» **TRY IT**
Give the number of lines in the entries below that hold "experts", with no accompanying words.
::::::::::
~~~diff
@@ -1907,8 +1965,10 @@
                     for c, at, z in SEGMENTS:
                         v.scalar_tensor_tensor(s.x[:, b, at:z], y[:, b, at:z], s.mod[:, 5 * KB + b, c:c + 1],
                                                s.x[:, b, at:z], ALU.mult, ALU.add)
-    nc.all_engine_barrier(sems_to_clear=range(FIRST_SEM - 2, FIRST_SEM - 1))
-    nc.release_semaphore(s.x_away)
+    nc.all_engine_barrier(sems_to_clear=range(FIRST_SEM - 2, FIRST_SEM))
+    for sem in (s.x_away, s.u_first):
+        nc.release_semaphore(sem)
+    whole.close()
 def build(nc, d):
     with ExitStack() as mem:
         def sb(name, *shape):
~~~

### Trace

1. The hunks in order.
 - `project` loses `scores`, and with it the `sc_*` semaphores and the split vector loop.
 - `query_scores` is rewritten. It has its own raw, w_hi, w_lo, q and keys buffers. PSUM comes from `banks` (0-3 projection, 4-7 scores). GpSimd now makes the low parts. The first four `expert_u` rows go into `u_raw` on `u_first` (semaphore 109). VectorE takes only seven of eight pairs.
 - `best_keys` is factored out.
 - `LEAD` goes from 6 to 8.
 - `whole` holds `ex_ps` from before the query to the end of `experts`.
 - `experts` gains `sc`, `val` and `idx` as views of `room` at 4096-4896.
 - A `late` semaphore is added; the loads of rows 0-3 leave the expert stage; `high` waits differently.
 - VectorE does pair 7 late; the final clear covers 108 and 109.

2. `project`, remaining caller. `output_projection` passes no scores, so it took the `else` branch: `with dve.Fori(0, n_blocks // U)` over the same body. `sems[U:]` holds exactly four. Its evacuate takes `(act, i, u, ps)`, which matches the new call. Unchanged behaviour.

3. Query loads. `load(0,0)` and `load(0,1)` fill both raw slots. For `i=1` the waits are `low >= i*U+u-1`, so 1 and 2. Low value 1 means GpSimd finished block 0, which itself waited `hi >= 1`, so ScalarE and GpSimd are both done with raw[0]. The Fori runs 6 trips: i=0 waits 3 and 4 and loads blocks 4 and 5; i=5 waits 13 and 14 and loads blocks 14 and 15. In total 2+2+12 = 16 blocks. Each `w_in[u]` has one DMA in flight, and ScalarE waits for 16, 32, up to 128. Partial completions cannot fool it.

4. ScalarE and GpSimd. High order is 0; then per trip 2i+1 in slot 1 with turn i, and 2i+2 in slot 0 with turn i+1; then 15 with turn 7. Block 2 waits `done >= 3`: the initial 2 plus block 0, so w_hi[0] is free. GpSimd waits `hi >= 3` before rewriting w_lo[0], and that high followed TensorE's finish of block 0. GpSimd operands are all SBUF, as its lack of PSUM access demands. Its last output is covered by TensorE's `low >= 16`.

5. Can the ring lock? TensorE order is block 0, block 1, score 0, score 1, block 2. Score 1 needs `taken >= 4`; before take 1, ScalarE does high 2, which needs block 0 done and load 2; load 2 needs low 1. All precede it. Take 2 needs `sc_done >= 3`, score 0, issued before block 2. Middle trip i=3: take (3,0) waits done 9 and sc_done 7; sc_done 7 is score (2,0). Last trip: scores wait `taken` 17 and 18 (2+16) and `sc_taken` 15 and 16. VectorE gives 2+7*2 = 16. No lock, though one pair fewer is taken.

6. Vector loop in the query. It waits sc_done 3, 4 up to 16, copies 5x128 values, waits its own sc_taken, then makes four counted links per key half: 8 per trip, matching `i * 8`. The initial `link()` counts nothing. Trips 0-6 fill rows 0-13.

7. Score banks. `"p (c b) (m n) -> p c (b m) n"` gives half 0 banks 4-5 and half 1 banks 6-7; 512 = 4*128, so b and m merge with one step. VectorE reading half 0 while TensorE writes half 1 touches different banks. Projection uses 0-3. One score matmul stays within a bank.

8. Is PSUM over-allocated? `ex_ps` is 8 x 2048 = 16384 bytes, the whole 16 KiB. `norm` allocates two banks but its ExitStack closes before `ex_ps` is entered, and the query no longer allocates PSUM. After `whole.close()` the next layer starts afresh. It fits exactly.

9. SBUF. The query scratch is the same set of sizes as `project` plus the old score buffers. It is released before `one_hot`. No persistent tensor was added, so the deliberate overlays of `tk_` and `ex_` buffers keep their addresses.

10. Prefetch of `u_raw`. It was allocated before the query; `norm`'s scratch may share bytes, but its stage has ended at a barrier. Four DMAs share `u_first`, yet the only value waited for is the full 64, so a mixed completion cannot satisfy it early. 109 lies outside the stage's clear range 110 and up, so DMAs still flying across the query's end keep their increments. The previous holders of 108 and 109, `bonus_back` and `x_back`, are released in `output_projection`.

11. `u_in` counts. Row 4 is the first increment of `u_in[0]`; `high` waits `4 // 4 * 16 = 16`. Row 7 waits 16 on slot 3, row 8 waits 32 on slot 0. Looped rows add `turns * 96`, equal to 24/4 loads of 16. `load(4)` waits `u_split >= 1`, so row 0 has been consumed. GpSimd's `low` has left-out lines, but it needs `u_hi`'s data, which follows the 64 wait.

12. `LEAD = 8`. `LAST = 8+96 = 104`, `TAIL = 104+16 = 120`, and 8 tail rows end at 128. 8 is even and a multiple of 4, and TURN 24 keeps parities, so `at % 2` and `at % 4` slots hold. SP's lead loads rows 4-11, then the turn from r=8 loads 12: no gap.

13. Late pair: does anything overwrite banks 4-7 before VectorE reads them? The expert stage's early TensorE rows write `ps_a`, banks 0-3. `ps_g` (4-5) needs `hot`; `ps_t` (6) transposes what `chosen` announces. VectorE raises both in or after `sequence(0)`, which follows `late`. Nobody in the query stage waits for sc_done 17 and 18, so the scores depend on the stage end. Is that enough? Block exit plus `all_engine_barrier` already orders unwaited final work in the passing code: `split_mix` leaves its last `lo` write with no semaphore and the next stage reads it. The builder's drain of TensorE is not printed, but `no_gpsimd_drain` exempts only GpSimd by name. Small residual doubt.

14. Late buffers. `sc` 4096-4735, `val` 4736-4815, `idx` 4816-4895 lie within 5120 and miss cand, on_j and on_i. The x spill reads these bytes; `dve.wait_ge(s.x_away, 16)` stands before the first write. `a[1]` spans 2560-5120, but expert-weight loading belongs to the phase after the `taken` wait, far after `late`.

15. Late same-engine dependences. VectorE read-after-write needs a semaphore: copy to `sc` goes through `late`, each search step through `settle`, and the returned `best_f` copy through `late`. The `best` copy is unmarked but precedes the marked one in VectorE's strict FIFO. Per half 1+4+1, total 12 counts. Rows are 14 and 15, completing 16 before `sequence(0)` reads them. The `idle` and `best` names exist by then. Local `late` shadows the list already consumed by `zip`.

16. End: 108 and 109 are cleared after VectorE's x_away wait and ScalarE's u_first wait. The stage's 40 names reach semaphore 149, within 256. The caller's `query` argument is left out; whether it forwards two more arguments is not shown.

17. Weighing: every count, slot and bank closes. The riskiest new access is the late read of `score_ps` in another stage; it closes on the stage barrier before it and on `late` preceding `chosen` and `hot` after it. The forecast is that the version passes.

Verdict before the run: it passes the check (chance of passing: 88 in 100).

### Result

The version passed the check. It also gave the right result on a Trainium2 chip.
::::::::::
» **OUTPUT OF THE TASK**
2